» **WHAT IS NEEDED**
Repeat precisely the span of lines below that opens with the line containing "10. How large?" and closes with the line containing "All remain finite.", both included.

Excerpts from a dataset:
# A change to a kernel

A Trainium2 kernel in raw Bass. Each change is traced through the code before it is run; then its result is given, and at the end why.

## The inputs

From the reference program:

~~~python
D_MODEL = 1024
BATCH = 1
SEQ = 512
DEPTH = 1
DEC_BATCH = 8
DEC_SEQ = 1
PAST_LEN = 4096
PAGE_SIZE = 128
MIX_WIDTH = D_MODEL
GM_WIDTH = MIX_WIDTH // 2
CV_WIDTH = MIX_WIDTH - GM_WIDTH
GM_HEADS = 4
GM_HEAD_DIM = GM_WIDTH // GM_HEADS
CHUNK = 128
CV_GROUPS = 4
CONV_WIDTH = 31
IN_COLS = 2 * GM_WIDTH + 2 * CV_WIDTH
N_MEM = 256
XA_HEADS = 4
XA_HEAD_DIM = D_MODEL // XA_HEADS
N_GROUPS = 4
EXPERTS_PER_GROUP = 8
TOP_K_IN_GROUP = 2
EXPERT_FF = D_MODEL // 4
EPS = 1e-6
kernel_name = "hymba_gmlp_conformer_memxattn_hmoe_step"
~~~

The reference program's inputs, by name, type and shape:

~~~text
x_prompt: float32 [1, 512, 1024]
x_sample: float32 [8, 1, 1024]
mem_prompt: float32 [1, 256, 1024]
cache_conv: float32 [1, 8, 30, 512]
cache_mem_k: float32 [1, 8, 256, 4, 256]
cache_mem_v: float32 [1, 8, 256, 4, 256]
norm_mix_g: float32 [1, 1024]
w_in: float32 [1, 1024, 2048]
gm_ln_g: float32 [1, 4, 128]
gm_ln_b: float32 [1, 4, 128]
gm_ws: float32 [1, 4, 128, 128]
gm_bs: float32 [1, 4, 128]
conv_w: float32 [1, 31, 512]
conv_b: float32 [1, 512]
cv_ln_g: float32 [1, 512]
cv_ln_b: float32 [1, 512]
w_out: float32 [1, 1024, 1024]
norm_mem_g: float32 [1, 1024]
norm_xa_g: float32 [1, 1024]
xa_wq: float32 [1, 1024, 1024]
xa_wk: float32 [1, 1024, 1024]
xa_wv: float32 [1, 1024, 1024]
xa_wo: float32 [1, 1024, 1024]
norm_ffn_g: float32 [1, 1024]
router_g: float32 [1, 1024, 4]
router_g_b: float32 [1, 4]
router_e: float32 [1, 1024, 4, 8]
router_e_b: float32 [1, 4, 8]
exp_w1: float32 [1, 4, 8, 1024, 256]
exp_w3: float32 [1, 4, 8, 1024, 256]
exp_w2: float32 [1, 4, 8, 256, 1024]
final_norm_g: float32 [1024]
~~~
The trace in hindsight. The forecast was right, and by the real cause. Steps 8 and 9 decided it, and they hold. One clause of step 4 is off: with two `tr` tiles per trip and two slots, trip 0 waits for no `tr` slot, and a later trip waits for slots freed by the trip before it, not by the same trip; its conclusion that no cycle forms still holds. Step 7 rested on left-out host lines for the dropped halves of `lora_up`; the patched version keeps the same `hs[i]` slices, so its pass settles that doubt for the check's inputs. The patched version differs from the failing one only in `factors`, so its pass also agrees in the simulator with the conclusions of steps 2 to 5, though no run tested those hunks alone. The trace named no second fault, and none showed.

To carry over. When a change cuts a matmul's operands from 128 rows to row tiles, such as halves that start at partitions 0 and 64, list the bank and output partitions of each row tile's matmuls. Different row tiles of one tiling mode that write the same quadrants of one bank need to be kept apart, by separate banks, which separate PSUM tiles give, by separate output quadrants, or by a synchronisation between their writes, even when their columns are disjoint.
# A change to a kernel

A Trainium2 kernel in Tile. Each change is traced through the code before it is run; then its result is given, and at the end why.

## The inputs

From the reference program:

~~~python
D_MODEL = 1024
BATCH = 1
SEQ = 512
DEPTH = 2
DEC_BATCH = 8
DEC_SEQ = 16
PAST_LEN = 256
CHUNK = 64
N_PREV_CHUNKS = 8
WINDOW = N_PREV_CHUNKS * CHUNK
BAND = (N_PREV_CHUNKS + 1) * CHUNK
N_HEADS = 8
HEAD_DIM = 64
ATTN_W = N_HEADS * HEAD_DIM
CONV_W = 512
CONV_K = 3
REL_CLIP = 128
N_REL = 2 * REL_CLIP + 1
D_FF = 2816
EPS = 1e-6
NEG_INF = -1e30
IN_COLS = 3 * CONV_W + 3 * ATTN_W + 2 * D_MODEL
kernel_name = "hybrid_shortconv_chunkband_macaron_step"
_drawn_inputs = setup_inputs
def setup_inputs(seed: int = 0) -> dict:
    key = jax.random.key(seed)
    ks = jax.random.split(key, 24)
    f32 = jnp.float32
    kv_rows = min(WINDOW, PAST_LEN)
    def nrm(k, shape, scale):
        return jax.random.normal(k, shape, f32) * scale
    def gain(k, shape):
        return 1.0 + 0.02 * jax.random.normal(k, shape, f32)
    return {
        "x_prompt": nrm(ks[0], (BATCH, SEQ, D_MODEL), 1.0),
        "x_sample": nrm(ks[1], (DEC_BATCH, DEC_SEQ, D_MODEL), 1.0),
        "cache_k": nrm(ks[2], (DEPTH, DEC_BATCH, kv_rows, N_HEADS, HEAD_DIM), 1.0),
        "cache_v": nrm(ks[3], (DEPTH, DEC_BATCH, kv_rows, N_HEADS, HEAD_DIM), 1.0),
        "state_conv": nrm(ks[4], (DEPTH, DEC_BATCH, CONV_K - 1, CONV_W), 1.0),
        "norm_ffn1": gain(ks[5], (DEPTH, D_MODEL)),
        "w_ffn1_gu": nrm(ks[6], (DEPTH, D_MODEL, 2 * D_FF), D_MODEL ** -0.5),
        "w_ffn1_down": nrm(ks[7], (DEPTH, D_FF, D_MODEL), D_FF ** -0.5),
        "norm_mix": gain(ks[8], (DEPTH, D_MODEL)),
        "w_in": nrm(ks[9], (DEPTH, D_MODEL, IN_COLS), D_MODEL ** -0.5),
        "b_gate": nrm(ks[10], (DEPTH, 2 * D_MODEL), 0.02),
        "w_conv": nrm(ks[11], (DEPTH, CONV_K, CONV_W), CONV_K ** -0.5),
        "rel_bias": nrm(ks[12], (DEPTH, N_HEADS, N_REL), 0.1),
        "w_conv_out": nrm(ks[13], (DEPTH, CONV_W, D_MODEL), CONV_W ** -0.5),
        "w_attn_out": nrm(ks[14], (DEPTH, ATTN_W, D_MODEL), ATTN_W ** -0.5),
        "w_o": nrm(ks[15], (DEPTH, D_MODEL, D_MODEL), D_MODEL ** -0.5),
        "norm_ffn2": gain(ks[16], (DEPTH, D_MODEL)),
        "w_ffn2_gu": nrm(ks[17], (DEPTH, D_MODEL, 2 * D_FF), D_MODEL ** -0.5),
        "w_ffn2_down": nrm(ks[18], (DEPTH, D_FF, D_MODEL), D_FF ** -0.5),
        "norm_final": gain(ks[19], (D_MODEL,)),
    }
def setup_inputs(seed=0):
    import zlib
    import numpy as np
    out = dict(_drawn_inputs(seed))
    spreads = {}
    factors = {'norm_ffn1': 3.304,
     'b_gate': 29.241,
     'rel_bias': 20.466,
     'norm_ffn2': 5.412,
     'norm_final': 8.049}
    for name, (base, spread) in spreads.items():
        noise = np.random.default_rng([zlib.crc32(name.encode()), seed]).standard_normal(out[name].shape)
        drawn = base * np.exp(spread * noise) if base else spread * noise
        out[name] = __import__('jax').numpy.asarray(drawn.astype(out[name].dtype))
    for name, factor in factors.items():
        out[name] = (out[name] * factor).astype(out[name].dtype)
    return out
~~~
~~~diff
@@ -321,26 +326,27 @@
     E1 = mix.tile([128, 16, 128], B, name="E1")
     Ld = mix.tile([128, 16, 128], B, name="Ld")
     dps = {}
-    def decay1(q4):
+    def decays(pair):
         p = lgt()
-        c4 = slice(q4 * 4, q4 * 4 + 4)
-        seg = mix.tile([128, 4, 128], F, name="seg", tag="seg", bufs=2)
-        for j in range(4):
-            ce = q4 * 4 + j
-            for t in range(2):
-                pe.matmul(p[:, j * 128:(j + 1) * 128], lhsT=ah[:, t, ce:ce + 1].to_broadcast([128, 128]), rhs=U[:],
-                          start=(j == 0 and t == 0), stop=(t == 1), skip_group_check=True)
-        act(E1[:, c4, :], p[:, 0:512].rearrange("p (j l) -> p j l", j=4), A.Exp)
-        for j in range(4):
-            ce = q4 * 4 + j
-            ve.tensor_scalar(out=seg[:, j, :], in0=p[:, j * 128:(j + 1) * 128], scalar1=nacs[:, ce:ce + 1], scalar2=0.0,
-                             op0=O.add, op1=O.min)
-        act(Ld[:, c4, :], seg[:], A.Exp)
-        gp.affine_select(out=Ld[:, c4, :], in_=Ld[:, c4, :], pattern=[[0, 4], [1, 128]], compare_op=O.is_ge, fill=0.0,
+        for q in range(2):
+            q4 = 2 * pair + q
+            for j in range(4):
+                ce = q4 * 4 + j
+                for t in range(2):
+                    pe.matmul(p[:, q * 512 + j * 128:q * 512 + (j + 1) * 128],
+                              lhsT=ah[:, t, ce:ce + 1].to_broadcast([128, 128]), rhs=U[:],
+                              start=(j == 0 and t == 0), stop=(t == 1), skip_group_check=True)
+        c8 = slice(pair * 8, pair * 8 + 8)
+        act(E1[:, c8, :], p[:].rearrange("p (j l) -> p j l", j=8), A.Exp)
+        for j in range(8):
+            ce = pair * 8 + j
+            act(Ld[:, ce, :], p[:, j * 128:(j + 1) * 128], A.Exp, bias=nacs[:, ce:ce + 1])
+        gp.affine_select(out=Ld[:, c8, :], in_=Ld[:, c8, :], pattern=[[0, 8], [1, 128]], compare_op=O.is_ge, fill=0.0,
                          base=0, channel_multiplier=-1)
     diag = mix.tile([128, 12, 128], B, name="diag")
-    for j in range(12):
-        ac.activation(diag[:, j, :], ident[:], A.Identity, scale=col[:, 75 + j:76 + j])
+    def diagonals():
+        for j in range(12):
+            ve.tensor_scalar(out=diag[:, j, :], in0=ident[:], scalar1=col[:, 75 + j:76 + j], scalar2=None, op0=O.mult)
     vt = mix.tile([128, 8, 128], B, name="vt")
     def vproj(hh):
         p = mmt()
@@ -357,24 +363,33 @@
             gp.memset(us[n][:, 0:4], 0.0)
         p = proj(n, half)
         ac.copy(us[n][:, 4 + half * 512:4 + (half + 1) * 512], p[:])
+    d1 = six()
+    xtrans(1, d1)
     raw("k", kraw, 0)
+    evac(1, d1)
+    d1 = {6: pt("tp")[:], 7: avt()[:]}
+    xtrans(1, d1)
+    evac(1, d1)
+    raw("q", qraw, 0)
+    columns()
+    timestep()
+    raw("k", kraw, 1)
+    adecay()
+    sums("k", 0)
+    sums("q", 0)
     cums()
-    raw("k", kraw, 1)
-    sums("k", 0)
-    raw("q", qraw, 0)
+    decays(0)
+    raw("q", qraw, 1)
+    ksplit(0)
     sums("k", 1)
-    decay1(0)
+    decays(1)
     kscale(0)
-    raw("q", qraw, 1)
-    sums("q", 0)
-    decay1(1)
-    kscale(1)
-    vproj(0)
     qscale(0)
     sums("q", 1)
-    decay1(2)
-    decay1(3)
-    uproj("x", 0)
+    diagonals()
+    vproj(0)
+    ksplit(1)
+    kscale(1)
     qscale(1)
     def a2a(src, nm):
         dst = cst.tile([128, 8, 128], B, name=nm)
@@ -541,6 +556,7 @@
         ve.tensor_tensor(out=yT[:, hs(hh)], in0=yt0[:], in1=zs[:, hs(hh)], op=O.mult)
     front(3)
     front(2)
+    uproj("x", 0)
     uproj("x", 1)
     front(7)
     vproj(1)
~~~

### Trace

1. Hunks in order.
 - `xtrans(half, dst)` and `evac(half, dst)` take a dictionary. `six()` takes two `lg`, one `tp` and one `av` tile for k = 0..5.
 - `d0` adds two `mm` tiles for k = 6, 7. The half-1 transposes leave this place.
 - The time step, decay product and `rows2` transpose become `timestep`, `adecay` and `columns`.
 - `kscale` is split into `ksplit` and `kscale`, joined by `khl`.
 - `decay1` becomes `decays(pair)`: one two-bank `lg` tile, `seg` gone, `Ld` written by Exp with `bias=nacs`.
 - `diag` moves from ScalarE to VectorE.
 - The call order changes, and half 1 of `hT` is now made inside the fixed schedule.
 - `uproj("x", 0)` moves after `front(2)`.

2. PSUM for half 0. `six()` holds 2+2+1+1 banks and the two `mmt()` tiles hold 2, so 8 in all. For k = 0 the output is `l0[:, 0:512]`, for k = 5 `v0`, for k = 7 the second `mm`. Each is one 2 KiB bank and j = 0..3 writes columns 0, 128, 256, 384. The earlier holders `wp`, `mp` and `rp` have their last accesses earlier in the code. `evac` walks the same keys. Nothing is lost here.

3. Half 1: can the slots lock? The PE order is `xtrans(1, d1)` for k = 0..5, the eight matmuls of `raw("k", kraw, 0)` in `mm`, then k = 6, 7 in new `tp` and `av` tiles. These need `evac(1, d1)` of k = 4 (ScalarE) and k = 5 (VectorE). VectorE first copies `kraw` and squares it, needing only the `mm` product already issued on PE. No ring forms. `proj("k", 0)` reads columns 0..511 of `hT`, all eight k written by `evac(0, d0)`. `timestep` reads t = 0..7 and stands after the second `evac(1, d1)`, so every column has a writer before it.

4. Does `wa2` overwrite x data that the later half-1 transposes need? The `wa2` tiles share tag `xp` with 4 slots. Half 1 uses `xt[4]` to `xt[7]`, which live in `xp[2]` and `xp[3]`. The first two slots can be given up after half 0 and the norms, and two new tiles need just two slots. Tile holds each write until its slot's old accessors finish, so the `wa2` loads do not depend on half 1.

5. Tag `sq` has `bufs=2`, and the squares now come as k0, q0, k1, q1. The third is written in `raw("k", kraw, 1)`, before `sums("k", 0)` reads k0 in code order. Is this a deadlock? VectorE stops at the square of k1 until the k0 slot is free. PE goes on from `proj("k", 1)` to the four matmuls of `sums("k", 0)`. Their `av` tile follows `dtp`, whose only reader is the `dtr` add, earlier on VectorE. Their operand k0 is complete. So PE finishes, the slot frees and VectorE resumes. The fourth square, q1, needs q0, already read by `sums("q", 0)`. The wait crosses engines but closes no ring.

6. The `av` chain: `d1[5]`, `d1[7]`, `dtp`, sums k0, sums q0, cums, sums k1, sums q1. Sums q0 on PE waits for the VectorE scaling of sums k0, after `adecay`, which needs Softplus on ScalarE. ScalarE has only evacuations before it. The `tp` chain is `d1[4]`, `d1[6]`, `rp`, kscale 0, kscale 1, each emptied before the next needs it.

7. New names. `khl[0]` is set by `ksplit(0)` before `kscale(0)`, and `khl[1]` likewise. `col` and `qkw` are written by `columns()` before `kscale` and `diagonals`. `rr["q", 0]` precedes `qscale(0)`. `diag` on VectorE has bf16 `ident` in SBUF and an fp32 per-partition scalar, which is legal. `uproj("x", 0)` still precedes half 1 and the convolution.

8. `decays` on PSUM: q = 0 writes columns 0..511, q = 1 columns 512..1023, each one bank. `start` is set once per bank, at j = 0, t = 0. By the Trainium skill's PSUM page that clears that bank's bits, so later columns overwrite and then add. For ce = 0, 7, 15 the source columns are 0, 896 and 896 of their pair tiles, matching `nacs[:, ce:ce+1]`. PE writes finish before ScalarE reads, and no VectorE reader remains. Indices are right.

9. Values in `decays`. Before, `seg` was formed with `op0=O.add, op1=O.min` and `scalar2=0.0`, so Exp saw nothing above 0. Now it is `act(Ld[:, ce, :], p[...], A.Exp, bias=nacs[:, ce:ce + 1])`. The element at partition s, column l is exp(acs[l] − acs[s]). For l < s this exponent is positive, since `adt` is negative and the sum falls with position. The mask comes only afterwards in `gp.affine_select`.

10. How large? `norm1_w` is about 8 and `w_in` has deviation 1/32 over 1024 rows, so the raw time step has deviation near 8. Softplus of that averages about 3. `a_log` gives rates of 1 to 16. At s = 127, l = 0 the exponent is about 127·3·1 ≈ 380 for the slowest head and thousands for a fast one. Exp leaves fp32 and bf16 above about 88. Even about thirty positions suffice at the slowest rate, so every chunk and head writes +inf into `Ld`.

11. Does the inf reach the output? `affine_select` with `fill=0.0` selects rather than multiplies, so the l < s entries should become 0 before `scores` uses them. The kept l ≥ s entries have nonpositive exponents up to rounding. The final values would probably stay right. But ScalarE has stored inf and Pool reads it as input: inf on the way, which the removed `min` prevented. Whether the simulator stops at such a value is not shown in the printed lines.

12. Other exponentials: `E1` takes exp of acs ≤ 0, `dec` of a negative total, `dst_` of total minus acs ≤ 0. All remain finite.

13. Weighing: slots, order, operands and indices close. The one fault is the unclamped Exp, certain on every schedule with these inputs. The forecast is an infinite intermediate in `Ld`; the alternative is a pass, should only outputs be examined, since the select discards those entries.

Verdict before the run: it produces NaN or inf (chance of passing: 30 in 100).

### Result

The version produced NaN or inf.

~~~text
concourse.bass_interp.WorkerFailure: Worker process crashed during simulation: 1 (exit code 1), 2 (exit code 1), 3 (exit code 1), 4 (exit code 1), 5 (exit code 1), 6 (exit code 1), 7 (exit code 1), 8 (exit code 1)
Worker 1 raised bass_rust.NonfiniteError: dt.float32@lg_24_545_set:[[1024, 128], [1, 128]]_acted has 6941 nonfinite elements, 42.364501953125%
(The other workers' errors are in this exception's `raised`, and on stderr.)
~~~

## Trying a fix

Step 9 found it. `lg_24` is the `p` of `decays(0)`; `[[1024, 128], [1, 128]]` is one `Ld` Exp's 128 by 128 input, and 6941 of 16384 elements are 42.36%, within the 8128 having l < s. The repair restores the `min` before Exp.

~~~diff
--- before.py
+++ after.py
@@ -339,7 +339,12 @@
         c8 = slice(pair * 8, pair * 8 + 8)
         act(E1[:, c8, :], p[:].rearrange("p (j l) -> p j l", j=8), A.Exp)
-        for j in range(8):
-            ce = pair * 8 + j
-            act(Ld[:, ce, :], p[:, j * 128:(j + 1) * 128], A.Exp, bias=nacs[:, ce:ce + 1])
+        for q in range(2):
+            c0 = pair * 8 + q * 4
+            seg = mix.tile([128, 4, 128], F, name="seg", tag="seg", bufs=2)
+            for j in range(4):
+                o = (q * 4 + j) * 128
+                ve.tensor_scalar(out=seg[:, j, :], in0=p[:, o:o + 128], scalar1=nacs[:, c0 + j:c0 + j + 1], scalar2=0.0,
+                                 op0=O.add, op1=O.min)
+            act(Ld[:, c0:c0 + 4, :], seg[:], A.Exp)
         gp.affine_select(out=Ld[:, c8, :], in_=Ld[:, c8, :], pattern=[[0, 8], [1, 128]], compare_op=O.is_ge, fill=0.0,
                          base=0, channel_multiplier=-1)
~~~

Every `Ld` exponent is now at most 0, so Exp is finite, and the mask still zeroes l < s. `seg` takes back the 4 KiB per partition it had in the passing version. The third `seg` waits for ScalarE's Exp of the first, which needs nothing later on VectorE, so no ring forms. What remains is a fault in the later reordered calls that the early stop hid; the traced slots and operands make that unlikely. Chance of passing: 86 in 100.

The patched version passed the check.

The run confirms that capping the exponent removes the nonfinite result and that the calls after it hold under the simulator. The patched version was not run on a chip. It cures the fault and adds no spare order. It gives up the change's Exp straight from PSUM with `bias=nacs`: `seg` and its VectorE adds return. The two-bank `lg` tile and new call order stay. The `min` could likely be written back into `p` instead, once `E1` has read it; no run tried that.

» **WRITTEN REPLY**
10. How large? `norm1_w` is about 8 and `w_in` has deviation 1/32 over 1024 rows, so the raw time step has deviation near 8. Softplus of that averages about 3. `a_log` gives rates of 1 to 16. At s = 127, l = 0 the exponent is about 127·3·1 ≈ 380 for the slowest head and thousands for a fast one. Exp leaves fp32 and bf16 above about 88. Even about thirty positions suffice at the slowest rate, so every chunk and head writes +inf into `Ld`.

11. Does the inf reach the output? `affine_select` with `fill=0.0` selects rather than multiplies, so the l < s entries should become 0 before `scores` uses them. The kept l ≥ s entries have nonpositive exponents up to rounding. The final values would probably stay right. But ScalarE has stored inf and Pool reads it as input: inf on the way, which the removed `min` prevented. Whether the simulator stops at such a value is not shown in the printed lines.

12. Other exponentials: `E1` takes exp of acs ≤ 0, `dec` of a negative total, `dst_` of total minus acs ≤ 0. All remain finite.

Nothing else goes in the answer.